### Task requirements
There is material below. Print exactly the lines starting at the line with "8. The cycle, followed" and ending at the line with "Tile acc_29_201 (needed", ends included, and no others.

### Exercise data
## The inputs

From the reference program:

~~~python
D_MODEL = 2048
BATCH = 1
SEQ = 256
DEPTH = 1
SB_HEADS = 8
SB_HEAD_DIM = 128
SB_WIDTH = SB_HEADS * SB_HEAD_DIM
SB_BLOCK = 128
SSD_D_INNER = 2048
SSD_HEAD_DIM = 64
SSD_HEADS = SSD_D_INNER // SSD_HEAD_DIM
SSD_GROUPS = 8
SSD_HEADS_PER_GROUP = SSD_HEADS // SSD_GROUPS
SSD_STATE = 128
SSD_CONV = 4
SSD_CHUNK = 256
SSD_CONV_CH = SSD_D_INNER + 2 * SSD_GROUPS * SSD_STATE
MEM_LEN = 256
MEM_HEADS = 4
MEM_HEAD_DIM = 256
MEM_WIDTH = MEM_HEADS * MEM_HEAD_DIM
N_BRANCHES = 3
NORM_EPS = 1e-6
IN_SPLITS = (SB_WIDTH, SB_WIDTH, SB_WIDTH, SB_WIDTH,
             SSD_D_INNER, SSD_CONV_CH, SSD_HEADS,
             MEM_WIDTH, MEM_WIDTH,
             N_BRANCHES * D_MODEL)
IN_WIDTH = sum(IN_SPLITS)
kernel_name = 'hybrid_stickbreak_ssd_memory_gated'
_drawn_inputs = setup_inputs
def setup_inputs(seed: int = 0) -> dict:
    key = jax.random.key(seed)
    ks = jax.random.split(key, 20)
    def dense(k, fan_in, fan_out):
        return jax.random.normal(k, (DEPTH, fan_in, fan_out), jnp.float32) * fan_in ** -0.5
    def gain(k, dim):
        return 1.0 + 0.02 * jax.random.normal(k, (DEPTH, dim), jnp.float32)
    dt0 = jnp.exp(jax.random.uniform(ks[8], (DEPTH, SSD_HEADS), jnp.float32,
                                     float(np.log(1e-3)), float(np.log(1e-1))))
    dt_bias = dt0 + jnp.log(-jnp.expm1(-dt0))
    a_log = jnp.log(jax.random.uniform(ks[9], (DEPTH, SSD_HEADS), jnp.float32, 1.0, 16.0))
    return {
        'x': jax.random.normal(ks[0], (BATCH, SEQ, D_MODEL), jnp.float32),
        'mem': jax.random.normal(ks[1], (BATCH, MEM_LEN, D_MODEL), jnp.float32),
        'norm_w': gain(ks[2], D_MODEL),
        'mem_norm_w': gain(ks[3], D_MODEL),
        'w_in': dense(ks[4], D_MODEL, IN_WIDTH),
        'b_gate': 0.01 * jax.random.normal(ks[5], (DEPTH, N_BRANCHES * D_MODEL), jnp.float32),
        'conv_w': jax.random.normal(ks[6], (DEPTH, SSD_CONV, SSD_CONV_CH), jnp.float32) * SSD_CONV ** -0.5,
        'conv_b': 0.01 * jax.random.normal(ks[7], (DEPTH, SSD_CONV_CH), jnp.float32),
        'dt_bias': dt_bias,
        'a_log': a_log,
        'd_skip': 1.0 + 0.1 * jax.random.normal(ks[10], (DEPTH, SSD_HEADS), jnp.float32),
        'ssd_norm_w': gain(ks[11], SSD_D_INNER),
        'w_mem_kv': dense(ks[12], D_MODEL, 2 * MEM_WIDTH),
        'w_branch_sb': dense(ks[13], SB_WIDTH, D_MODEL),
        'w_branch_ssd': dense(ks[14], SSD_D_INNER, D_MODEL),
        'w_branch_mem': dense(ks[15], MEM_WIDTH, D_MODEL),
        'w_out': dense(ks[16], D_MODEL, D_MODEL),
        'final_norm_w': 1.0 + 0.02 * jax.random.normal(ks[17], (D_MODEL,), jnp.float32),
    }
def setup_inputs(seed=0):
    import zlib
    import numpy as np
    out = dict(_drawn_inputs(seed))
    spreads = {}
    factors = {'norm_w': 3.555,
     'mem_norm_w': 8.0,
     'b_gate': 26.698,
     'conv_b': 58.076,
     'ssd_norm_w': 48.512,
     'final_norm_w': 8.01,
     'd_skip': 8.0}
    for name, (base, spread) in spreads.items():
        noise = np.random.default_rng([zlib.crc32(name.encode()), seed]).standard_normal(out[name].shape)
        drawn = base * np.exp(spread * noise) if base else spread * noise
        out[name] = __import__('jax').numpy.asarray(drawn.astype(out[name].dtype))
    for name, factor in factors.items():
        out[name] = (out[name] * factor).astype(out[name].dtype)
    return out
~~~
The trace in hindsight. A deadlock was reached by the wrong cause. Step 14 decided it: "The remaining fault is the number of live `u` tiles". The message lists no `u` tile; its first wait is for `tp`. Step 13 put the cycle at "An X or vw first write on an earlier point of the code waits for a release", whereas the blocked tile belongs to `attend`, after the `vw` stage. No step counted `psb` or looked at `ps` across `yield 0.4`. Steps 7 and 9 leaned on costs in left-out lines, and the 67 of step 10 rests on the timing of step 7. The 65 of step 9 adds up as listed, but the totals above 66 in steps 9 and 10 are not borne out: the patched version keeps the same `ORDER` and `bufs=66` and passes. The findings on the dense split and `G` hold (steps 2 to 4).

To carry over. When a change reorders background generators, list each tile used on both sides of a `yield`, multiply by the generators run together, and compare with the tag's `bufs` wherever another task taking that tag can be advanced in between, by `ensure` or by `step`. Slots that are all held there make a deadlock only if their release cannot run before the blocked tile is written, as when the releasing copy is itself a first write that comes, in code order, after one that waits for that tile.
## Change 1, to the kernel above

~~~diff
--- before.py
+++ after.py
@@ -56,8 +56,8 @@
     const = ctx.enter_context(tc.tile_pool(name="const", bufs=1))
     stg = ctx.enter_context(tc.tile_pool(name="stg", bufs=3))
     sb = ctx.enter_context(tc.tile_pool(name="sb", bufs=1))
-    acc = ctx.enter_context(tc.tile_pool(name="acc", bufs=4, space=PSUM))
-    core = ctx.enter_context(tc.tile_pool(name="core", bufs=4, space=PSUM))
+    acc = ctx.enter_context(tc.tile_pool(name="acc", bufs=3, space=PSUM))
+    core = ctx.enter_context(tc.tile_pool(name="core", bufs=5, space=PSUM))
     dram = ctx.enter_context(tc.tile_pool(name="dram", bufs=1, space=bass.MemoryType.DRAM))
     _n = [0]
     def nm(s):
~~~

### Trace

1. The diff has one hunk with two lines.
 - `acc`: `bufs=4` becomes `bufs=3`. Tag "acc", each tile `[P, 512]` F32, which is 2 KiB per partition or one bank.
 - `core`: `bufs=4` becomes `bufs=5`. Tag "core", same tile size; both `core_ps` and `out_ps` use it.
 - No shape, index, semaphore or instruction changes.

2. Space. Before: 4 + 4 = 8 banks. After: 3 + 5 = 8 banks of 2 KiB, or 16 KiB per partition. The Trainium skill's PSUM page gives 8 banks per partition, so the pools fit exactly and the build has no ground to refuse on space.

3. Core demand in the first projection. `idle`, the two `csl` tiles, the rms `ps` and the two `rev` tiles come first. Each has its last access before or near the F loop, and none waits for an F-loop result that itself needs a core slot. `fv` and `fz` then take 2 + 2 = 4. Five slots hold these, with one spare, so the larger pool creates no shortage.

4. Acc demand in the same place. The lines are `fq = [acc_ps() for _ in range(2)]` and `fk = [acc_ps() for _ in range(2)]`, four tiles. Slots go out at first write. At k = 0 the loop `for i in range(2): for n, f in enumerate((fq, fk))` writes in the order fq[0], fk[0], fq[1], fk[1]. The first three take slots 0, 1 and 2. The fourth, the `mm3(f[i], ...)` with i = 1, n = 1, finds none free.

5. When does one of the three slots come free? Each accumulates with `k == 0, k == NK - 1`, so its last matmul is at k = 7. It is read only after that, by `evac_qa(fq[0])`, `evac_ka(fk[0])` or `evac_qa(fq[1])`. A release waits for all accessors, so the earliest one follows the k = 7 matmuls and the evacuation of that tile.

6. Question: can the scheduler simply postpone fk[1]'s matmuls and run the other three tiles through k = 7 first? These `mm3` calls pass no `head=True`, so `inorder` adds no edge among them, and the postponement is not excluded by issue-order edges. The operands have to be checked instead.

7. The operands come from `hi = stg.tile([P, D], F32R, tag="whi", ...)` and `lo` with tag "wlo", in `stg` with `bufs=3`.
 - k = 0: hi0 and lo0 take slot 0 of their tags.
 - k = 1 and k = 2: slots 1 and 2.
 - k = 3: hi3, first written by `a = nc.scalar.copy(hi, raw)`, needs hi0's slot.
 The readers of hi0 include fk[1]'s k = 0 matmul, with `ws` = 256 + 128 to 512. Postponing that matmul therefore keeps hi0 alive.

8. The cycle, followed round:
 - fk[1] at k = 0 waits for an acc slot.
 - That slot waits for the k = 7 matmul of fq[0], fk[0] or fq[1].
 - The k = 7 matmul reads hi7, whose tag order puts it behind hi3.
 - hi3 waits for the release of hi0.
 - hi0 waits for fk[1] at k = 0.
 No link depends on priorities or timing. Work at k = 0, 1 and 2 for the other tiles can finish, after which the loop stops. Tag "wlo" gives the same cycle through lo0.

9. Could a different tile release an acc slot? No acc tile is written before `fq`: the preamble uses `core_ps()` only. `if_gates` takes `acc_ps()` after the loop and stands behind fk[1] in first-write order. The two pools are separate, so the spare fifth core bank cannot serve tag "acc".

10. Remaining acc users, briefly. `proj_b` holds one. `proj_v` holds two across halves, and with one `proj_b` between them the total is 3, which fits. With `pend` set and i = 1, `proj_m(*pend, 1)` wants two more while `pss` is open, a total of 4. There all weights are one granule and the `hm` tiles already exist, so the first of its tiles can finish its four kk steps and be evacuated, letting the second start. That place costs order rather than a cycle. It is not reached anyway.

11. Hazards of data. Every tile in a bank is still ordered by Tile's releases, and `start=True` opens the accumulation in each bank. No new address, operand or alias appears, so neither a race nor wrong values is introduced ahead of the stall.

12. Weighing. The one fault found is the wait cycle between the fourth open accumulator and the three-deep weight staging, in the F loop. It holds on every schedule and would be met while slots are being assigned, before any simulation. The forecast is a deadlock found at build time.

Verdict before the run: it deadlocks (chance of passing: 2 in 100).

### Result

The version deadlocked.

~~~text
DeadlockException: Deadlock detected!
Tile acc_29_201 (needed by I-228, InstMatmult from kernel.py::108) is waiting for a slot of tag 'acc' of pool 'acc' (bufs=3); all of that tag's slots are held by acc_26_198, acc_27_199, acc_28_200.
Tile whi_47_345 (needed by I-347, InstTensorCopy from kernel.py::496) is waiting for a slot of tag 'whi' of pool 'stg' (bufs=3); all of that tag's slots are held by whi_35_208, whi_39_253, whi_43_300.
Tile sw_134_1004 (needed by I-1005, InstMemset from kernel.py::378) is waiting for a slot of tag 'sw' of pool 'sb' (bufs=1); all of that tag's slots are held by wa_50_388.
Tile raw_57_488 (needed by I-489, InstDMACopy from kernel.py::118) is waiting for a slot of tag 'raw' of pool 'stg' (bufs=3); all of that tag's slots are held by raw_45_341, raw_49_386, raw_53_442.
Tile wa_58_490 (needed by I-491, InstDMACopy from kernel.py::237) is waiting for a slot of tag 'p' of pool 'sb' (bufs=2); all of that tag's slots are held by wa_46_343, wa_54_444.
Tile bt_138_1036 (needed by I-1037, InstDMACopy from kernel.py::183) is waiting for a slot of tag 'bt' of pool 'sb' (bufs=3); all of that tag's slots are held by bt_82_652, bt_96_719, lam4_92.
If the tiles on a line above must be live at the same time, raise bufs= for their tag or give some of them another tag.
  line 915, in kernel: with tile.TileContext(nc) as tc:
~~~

...

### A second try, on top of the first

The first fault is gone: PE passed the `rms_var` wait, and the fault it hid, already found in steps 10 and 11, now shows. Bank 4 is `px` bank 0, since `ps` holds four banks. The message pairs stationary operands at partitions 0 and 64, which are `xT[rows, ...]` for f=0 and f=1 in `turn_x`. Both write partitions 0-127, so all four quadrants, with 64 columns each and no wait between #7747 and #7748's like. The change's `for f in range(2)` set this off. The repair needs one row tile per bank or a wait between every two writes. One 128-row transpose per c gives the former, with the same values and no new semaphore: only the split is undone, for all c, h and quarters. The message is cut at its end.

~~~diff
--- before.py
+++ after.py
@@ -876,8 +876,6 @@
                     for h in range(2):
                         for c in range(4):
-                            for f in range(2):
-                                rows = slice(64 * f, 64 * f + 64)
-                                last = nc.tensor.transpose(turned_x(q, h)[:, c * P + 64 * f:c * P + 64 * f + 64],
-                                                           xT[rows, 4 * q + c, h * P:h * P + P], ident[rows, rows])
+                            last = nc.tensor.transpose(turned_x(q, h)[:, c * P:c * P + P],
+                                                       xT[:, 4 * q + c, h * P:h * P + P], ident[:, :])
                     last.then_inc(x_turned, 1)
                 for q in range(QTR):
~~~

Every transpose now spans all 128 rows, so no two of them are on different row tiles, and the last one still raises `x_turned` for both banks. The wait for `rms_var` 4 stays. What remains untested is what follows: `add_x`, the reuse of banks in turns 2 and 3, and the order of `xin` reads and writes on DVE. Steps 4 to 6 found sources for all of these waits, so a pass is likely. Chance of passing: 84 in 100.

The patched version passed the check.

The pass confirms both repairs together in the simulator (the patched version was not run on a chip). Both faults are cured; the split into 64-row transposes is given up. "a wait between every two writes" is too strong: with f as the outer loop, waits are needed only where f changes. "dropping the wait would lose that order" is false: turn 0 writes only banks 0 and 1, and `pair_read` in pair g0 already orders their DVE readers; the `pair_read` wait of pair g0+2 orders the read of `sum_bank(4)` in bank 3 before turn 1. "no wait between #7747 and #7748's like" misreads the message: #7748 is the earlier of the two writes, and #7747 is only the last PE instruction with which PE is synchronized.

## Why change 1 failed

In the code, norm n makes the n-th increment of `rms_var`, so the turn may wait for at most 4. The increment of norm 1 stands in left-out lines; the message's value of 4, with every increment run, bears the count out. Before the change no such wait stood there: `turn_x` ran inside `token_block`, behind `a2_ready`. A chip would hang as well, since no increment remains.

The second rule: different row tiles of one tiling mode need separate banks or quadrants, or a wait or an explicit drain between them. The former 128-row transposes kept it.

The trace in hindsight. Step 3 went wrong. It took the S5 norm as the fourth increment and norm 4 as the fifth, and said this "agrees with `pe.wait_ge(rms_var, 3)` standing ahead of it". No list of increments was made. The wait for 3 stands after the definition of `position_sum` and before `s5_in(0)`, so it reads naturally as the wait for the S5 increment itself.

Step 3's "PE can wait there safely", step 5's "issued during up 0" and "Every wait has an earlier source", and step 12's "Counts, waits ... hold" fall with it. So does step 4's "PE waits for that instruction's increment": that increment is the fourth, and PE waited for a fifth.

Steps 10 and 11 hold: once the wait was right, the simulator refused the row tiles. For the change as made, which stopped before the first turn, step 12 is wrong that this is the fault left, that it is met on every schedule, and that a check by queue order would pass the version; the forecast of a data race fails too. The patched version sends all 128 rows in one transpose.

...

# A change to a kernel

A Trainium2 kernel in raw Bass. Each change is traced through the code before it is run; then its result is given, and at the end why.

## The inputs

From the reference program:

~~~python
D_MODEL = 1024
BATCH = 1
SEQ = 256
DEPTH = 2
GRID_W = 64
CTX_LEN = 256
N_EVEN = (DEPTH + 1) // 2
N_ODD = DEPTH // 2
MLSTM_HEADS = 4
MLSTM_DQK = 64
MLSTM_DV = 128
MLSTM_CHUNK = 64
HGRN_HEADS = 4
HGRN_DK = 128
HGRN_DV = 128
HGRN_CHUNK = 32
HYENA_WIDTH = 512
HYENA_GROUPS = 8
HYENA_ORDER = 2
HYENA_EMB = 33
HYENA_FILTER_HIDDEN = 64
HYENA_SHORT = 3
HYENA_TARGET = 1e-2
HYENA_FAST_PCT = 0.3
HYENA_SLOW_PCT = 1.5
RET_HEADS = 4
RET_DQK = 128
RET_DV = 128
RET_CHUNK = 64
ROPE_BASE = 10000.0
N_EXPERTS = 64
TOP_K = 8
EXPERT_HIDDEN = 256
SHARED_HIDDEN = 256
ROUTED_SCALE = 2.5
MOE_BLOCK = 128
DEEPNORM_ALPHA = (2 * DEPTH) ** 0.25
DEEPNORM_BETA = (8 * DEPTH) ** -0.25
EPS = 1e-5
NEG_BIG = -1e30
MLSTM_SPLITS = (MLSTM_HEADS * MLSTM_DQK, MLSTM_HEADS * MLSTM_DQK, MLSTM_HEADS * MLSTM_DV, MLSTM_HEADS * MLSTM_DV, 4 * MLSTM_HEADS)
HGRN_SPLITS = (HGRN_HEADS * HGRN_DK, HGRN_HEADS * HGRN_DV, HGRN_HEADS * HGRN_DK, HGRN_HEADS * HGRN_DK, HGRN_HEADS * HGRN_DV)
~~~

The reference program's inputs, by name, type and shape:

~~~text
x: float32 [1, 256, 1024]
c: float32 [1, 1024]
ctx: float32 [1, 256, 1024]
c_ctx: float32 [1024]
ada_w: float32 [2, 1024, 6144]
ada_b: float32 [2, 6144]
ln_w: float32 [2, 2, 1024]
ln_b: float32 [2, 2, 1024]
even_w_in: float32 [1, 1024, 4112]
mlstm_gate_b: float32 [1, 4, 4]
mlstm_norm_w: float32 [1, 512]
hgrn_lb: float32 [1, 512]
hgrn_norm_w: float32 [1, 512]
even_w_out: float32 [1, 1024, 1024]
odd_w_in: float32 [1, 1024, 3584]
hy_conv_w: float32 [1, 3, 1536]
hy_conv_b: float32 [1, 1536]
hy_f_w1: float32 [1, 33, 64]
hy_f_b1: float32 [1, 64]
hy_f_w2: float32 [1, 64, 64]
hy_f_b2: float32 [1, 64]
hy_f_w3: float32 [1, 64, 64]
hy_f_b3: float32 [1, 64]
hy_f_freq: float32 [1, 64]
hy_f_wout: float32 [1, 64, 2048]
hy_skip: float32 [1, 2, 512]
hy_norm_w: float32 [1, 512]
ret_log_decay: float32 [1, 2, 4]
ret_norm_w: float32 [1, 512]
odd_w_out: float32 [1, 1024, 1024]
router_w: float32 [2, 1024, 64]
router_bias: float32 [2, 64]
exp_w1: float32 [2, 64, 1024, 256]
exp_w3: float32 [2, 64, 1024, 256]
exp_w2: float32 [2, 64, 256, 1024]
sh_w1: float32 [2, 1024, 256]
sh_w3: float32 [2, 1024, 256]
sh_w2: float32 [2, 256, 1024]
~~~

### Task output
8. The cycle, followed round:
 - fk[1] at k = 0 waits for an acc slot.
 - That slot waits for the k = 7 matmul of fq[0], fk[0] or fq[1].
 - The k = 7 matmul reads hi7, whose tag order puts it behind hi3.
 - hi3 waits for the release of hi0.
 - hi0 waits for fk[1] at k = 0.
 No link depends on priorities or timing. Work at k = 0, 1 and 2 for the other tiles can finish, after which the loop stops. Tag "wlo" gives the same cycle through lo0.

9. Could a different tile release an acc slot? No acc tile is written before `fq`: the preamble uses `core_ps()` only. `if_gates` takes `acc_ps()` after the loop and stands behind fk[1] in first-write order. The two pools are separate, so the spare fifth core bank cannot serve tag "acc".

10. Remaining acc users, briefly. `proj_b` holds one. `proj_v` holds two across halves, and with one `proj_b` between them the total is 3, which fits. With `pend` set and i = 1, `proj_m(*pend, 1)` wants two more while `pss` is open, a total of 4. There all weights are one granule and the `hm` tiles already exist, so the first of its tiles can finish its four kk steps and be evacuated, letting the second start. That place costs order rather than a cycle. It is not reached anyway.

11. Hazards of data. Every tile in a bank is still ordered by Tile's releases, and `start=True` opens the accumulation in each bank. No new address, operand or alias appears, so neither a race nor wrong values is introduced ahead of the stall.

12. Weighing. The one fault found is the wait cycle between the fourth open accumulator and the three-deep weight staging, in the F loop. It holds on every schedule and would be met while slots are being assigned, before any simulation. The forecast is a deadlock found at build time.

Verdict before the run: it deadlocks (chance of passing: 2 in 100).

### Result

The version deadlocked.

~~~text
DeadlockException: Deadlock detected!
Tile acc_29_201 (needed by I-228, InstMatmult from kernel.py::108) is waiting for a slot of tag 'acc' of pool 'acc' (bufs=3); all of that tag's slots are held by acc_26_198, acc_27_199, acc_28_200.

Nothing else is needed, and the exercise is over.